(Items listed in a dataset)
^^^^

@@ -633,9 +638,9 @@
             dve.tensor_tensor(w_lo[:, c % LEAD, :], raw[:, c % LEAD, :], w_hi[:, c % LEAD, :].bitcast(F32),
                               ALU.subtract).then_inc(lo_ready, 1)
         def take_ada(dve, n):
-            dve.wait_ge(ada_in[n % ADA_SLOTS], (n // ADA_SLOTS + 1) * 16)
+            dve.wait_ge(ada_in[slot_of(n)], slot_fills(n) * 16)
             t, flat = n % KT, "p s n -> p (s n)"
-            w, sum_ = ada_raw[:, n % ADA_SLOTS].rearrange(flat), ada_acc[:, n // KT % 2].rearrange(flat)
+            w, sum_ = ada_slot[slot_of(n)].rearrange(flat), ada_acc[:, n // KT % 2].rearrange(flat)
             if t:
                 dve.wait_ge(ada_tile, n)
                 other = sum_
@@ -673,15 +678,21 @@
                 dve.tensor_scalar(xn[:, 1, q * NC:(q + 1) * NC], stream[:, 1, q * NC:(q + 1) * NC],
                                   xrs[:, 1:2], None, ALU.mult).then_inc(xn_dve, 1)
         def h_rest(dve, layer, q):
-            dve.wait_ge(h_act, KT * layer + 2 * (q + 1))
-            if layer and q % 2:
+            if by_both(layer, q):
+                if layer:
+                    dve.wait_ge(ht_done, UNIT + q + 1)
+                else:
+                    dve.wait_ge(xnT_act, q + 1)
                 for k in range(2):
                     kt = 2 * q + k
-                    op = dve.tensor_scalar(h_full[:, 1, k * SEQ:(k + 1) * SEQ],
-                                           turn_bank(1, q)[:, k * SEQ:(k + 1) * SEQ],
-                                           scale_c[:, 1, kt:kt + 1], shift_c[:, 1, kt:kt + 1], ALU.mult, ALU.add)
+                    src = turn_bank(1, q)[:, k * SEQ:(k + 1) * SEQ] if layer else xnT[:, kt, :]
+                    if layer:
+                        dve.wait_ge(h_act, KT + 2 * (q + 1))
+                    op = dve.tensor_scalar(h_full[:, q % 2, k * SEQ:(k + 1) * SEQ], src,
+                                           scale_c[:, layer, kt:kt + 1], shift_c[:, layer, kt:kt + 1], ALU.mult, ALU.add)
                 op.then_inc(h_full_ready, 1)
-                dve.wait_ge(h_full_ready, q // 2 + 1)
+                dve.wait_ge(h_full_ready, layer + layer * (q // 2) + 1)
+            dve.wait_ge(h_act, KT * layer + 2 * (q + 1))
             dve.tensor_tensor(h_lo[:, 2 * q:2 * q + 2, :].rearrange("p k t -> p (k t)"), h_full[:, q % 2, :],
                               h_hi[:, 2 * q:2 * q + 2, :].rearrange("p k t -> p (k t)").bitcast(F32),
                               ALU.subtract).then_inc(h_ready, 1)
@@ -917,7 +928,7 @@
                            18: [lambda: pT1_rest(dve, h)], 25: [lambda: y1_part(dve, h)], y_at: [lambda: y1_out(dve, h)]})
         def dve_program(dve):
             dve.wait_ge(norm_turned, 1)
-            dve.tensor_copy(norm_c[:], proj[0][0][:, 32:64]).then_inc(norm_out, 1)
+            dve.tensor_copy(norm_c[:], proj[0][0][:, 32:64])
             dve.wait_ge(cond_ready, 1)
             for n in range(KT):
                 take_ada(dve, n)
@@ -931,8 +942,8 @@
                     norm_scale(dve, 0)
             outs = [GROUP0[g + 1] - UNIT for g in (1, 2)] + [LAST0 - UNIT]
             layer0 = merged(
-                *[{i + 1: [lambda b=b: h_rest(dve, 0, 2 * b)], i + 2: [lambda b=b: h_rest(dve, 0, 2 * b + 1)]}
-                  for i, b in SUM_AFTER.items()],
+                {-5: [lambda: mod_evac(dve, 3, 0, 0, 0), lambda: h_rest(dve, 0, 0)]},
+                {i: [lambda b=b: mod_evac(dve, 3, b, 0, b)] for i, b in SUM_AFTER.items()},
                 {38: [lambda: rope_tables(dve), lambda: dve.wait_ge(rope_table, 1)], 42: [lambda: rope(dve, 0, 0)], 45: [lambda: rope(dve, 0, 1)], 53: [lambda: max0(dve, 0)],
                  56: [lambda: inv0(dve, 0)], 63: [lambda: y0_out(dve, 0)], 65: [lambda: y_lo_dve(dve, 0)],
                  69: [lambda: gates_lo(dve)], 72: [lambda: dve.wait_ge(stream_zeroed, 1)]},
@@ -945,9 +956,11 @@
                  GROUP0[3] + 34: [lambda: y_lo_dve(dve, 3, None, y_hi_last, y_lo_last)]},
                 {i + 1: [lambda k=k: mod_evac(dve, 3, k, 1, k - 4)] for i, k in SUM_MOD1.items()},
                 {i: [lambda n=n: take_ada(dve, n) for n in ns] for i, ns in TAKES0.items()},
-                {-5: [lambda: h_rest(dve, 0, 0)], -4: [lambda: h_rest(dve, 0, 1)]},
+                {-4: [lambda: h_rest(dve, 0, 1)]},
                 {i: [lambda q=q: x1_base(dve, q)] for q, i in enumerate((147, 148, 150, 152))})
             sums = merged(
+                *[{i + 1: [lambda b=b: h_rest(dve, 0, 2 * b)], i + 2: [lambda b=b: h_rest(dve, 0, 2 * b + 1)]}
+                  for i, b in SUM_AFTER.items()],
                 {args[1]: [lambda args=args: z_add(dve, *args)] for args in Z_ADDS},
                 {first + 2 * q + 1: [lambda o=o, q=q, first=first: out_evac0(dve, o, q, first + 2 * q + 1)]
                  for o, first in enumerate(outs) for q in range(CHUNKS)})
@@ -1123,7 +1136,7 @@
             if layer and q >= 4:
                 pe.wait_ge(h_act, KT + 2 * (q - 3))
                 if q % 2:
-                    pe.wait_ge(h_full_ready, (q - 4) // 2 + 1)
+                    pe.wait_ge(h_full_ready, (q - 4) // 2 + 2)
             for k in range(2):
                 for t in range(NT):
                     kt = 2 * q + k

^^^^

* [Work required]:
Output the records exactly.

* [Task solution]:
@@ -633,9 +638,9 @@
             dve.tensor_tensor(w_lo[:, c % LEAD, :], raw[:, c % LEAD, :], w_hi[:, c % LEAD, :].bitcast(F32),
                               ALU.subtract).then_inc(lo_ready, 1)
         def take_ada(dve, n):
-            dve.wait_ge(ada_in[n % ADA_SLOTS], (n // ADA_SLOTS + 1) * 16)
+            dve.wait_ge(ada_in[slot_of(n)], slot_fills(n) * 16)
             t, flat = n % KT, "p s n -> p (s n)"
-            w, sum_ = ada_raw[:, n % ADA_SLOTS].rearrange(flat), ada_acc[:, n // KT % 2].rearrange(flat)
+            w, sum_ = ada_slot[slot_of(n)].rearrange(flat), ada_acc[:, n // KT % 2].rearrange(flat)
             if t:
                 dve.wait_ge(ada_tile, n)
                 other = sum_
@@ -673,15 +678,21 @@
                 dve.tensor_scalar(xn[:, 1, q * NC:(q + 1) * NC], stream[:, 1, q * NC:(q + 1) * NC],
                                   xrs[:, 1:2], None, ALU.mult).then_inc(xn_dve, 1)
         def h_rest(dve, layer, q):
-            dve.wait_ge(h_act, KT * layer + 2 * (q + 1))
-            if layer and q % 2:
+            if by_both(layer, q):
+                if layer:
+                    dve.wait_ge(ht_done, UNIT + q + 1)
+                else:
+                    dve.wait_ge(xnT_act, q + 1)
                 for k in range(2):
                     kt = 2 * q + k
-                    op = dve.tensor_scalar(h_full[:, 1, k * SEQ:(k + 1) * SEQ],
-                                           turn_bank(1, q)[:, k * SEQ:(k + 1) * SEQ],
-                                           scale_c[:, 1, kt:kt + 1], shift_c[:, 1, kt:kt + 1], ALU.mult, ALU.add)
+                    src = turn_bank(1, q)[:, k * SEQ:(k + 1) * SEQ] if layer else xnT[:, kt, :]
+                    if layer:
+                        dve.wait_ge(h_act, KT + 2 * (q + 1))
+                    op = dve.tensor_scalar(h_full[:, q % 2, k * SEQ:(k + 1) * SEQ], src,
+                                           scale_c[:, layer, kt:kt + 1], shift_c[:, layer, kt:kt + 1], ALU.mult, ALU.add)
                 op.then_inc(h_full_ready, 1)
-                dve.wait_ge(h_full_ready, q // 2 + 1)
+                dve.wait_ge(h_full_ready, layer + layer * (q // 2) + 1)
+            dve.wait_ge(h_act, KT * layer + 2 * (q + 1))
             dve.tensor_tensor(h_lo[:, 2 * q:2 * q + 2, :].rearrange("p k t -> p (k t)"), h_full[:, q % 2, :],
                               h_hi[:, 2 * q:2 * q + 2, :].rearrange("p k t -> p (k t)").bitcast(F32),
                               ALU.subtract).then_inc(h_ready, 1)
@@ -917,7 +928,7 @@
                            18: [lambda: pT1_rest(dve, h)], 25: [lambda: y1_part(dve, h)], y_at: [lambda: y1_out(dve, h)]})
         def dve_program(dve):
             dve.wait_ge(norm_turned, 1)
-            dve.tensor_copy(norm_c[:], proj[0][0][:, 32:64]).then_inc(norm_out, 1)
+            dve.tensor_copy(norm_c[:], proj[0][0][:, 32:64])
             dve.wait_ge(cond_ready, 1)
             for n in range(KT):
                 take_ada(dve, n)
@@ -931,8 +942,8 @@
                     norm_scale(dve, 0)
             outs = [GROUP0[g + 1] - UNIT for g in (1, 2)] + [LAST0 - UNIT]
             layer0 = merged(
-                *[{i + 1: [lambda b=b: h_rest(dve, 0, 2 * b)], i + 2: [lambda b=b: h_rest(dve, 0, 2 * b + 1)]}
-                  for i, b in SUM_AFTER.items()],
+                {-5: [lambda: mod_evac(dve, 3, 0, 0, 0), lambda: h_rest(dve, 0, 0)]},
+                {i: [lambda b=b: mod_evac(dve, 3, b, 0, b)] for i, b in SUM_AFTER.items()},
                 {38: [lambda: rope_tables(dve), lambda: dve.wait_ge(rope_table, 1)], 42: [lambda: rope(dve, 0, 0)], 45: [lambda: rope(dve, 0, 1)], 53: [lambda: max0(dve, 0)],
                  56: [lambda: inv0(dve, 0)], 63: [lambda: y0_out(dve, 0)], 65: [lambda: y_lo_dve(dve, 0)],
                  69: [lambda: gates_lo(dve)], 72: [lambda: dve.wait_ge(stream_zeroed, 1)]},
@@ -945,9 +956,11 @@
                  GROUP0[3] + 34: [lambda: y_lo_dve(dve, 3, None, y_hi_last, y_lo_last)]},
                 {i + 1: [lambda k=k: mod_evac(dve, 3, k, 1, k - 4)] for i, k in SUM_MOD1.items()},
                 {i: [lambda n=n: take_ada(dve, n) for n in ns] for i, ns in TAKES0.items()},
-                {-5: [lambda: h_rest(dve, 0, 0)], -4: [lambda: h_rest(dve, 0, 1)]},
+                {-4: [lambda: h_rest(dve, 0, 1)]},
                 {i: [lambda q=q: x1_base(dve, q)] for q, i in enumerate((147, 148, 150, 152))})
             sums = merged(
+                *[{i + 1: [lambda b=b: h_rest(dve, 0, 2 * b)], i + 2: [lambda b=b: h_rest(dve, 0, 2 * b + 1)]}
+                  for i, b in SUM_AFTER.items()],
                 {args[1]: [lambda args=args: z_add(dve, *args)] for args in Z_ADDS},
                 {first + 2 * q + 1: [lambda o=o, q=q, first=first: out_evac0(dve, o, q, first + 2 * q + 1)]
                  for o, first in enumerate(outs) for q in range(CHUNKS)})
@@ -1123,7 +1136,7 @@
             if layer and q >= 4:
                 pe.wait_ge(h_act, KT + 2 * (q - 3))
                 if q % 2:
-                    pe.wait_ge(h_full_ready, (q - 4) // 2 + 1)
+                    pe.wait_ge(h_full_ready, (q - 4) // 2 + 2)
             for k in range(2):
                 for t in range(NT):
                     kt = 2 * q + k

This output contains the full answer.